-- What the exercise asks --
Between the line containing "the broadcast loads" and the line containing "The order closes." lies a run of lines; give that run again exactly, with both of those lines, and nothing else from the entries below.

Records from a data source
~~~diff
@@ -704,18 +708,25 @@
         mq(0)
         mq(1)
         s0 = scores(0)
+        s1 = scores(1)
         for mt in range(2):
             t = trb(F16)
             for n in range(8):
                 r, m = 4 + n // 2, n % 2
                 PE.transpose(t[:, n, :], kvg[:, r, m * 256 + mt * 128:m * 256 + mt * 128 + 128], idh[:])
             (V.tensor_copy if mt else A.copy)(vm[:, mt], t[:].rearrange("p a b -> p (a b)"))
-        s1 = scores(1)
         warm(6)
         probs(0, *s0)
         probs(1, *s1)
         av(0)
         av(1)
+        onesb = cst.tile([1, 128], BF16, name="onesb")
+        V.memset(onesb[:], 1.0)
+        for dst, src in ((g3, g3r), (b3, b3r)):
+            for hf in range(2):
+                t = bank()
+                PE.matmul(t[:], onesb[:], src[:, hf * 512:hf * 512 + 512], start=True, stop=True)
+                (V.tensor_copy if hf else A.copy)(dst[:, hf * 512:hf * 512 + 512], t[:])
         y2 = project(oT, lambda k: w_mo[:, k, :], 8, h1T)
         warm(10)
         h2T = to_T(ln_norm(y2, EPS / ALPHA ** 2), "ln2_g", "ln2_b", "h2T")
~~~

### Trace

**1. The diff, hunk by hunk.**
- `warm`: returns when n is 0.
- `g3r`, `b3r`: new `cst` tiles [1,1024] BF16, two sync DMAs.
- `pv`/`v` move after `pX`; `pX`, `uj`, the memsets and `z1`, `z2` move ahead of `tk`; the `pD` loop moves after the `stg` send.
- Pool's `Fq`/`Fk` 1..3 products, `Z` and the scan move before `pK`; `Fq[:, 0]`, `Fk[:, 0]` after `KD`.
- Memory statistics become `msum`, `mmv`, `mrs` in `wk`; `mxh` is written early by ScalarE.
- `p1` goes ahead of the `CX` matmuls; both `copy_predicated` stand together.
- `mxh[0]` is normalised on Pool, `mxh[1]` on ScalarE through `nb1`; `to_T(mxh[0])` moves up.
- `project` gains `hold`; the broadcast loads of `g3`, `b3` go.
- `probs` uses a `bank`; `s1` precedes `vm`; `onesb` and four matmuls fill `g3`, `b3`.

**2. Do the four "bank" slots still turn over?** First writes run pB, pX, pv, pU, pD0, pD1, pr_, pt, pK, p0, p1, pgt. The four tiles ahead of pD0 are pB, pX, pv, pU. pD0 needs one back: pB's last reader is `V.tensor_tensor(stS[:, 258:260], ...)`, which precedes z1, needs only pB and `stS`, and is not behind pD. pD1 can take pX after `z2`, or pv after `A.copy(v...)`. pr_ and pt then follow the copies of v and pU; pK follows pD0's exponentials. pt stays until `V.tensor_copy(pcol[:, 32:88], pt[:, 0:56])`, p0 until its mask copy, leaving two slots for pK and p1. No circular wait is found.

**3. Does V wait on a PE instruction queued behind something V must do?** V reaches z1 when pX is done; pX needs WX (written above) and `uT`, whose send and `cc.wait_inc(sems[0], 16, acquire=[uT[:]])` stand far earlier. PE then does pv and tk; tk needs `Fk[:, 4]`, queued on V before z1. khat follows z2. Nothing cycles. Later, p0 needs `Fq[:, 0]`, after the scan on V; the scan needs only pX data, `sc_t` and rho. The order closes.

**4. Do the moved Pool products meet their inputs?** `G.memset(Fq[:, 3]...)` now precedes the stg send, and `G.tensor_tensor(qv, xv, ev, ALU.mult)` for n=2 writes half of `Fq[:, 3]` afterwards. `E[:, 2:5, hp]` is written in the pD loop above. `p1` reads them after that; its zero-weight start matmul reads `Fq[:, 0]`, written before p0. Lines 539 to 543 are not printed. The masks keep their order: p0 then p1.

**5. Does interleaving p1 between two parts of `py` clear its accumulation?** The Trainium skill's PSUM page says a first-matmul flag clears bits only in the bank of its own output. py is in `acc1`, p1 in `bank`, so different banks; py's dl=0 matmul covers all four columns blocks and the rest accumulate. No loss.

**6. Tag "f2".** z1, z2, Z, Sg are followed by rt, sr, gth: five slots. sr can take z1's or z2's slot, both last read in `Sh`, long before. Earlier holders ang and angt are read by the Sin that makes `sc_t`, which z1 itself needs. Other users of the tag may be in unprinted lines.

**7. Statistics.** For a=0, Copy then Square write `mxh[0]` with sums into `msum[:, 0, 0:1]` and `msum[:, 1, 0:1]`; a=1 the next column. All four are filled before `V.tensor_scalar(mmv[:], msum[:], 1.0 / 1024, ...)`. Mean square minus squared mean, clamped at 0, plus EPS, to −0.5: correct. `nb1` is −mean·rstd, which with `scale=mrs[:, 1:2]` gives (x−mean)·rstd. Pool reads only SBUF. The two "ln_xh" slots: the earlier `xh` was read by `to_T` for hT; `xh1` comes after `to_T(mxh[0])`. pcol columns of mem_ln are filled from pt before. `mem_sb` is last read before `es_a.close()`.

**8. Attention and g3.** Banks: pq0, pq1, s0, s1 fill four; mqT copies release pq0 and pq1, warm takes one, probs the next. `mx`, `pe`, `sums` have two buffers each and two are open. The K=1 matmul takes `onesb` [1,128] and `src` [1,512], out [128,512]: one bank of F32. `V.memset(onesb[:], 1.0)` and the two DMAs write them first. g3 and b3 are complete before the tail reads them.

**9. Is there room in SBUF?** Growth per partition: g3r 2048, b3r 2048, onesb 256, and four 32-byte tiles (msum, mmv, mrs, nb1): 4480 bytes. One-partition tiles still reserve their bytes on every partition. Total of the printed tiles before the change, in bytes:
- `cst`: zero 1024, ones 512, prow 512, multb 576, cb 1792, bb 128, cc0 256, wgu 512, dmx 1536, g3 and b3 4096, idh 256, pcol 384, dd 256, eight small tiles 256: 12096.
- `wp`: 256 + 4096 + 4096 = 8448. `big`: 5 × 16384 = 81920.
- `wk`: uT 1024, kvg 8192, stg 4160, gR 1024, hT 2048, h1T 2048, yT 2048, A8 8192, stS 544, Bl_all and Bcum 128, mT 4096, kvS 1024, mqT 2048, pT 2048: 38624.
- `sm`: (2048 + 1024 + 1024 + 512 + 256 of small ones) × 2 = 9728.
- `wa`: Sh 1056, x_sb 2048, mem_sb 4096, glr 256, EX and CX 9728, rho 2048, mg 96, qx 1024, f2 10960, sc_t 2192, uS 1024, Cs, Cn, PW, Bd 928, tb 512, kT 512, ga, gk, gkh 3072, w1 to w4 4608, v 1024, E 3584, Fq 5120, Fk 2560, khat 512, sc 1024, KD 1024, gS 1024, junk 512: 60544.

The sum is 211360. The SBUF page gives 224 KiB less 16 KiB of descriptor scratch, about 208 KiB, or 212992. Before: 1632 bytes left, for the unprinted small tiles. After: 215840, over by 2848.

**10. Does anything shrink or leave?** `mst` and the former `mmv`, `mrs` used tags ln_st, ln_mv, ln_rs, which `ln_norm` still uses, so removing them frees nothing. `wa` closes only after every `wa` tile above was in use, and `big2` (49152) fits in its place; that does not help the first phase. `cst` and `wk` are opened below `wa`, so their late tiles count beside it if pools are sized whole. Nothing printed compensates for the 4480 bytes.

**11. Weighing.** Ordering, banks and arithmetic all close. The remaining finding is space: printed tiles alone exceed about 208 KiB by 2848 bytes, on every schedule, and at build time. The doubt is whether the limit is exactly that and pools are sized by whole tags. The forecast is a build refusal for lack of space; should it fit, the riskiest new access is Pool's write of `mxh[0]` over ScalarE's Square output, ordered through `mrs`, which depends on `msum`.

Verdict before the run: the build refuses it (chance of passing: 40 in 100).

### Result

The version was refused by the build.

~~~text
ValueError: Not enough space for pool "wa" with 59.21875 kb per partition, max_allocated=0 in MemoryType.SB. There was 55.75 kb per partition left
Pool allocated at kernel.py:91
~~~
---
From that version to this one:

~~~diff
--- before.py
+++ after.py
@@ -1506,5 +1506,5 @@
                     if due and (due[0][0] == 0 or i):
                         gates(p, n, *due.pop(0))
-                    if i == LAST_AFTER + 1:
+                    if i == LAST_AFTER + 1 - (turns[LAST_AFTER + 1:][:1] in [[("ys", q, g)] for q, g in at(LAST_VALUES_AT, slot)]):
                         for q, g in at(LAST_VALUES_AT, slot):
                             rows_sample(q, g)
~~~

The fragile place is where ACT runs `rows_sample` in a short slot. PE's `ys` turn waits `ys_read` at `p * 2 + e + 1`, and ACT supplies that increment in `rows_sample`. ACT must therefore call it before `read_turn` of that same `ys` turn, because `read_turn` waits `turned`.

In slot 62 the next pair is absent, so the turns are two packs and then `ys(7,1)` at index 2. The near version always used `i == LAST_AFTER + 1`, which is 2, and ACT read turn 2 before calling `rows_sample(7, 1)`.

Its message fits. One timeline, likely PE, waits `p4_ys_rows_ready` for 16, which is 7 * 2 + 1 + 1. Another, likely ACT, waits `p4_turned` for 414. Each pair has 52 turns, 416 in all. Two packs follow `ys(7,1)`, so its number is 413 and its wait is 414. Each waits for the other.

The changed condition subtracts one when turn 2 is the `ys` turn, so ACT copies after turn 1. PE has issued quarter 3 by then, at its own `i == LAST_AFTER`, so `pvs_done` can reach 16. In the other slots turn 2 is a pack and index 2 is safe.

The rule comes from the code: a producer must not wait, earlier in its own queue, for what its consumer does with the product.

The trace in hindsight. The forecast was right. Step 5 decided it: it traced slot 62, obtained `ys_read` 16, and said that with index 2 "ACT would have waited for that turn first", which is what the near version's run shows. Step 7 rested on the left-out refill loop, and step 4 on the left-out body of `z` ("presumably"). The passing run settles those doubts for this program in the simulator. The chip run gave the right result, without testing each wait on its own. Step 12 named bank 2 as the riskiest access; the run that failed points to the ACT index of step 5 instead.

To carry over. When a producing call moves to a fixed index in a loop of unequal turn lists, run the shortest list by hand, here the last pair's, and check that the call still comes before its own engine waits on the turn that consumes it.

-- Solution --
- `project` gains `hold`; the broadcast loads of `g3`, `b3` go.
- `probs` uses a `bank`; `s1` precedes `vm`; `onesb` and four matmuls fill `g3`, `b3`.

**2. Do the four "bank" slots still turn over?** First writes run pB, pX, pv, pU, pD0, pD1, pr_, pt, pK, p0, p1, pgt. The four tiles ahead of pD0 are pB, pX, pv, pU. pD0 needs one back: pB's last reader is `V.tensor_tensor(stS[:, 258:260], ...)`, which precedes z1, needs only pB and `stS`, and is not behind pD. pD1 can take pX after `z2`, or pv after `A.copy(v...)`. pr_ and pt then follow the copies of v and pU; pK follows pD0's exponentials. pt stays until `V.tensor_copy(pcol[:, 32:88], pt[:, 0:56])`, p0 until its mask copy, leaving two slots for pK and p1. No circular wait is found.

**3. Does V wait on a PE instruction queued behind something V must do?** V reaches z1 when pX is done; pX needs WX (written above) and `uT`, whose send and `cc.wait_inc(sems[0], 16, acquire=[uT[:]])` stand far earlier. PE then does pv and tk; tk needs `Fk[:, 4]`, queued on V before z1. khat follows z2. Nothing cycles. Later, p0 needs `Fq[:, 0]`, after the scan on V; the scan needs only pX data, `sc_t` and rho. The order closes.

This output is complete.